(Saved data entries)
■ ■ ■ ■
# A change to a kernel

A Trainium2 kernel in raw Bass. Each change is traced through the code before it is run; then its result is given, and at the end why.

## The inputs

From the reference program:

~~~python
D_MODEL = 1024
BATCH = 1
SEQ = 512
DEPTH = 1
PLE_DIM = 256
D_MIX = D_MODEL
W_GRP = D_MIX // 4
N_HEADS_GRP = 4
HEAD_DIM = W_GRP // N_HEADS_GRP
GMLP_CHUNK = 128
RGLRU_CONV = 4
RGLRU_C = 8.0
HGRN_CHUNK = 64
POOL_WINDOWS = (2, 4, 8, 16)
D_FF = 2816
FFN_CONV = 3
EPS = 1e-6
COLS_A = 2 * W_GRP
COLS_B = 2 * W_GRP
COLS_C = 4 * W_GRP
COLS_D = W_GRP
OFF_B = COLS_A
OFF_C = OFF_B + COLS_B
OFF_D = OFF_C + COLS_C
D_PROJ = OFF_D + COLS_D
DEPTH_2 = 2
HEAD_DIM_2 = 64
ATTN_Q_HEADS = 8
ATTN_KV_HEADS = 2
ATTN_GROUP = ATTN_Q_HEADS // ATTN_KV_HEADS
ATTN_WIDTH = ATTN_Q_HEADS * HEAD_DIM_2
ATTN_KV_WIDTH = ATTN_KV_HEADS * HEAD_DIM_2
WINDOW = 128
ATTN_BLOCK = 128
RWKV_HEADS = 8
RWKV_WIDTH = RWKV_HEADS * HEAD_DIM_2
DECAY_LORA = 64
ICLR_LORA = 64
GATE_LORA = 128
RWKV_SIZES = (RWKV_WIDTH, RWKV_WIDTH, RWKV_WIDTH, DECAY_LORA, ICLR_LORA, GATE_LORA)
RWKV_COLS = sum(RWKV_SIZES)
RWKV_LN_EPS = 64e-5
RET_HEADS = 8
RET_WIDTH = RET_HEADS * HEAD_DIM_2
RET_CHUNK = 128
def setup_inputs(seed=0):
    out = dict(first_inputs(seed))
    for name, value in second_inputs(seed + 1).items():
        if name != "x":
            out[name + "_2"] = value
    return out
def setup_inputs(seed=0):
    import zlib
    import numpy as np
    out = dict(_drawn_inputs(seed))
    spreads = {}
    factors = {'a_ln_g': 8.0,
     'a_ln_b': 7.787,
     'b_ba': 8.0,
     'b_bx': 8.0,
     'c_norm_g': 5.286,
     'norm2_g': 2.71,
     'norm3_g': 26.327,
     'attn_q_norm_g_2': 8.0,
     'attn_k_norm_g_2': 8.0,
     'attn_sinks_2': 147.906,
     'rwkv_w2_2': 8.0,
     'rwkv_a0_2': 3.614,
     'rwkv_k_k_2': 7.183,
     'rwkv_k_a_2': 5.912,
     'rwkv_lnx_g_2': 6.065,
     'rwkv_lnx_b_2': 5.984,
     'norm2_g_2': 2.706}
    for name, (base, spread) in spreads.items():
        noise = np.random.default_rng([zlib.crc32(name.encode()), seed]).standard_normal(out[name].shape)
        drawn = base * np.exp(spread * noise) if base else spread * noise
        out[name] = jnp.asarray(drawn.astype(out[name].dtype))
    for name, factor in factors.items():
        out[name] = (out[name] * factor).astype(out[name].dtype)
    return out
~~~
■ ■ ■ ■
_Exercise directions_. Please return every line of the records that contains the word "dict".

_Answer section_.
    out = dict(first_inputs(seed))
    out = dict(_drawn_inputs(seed))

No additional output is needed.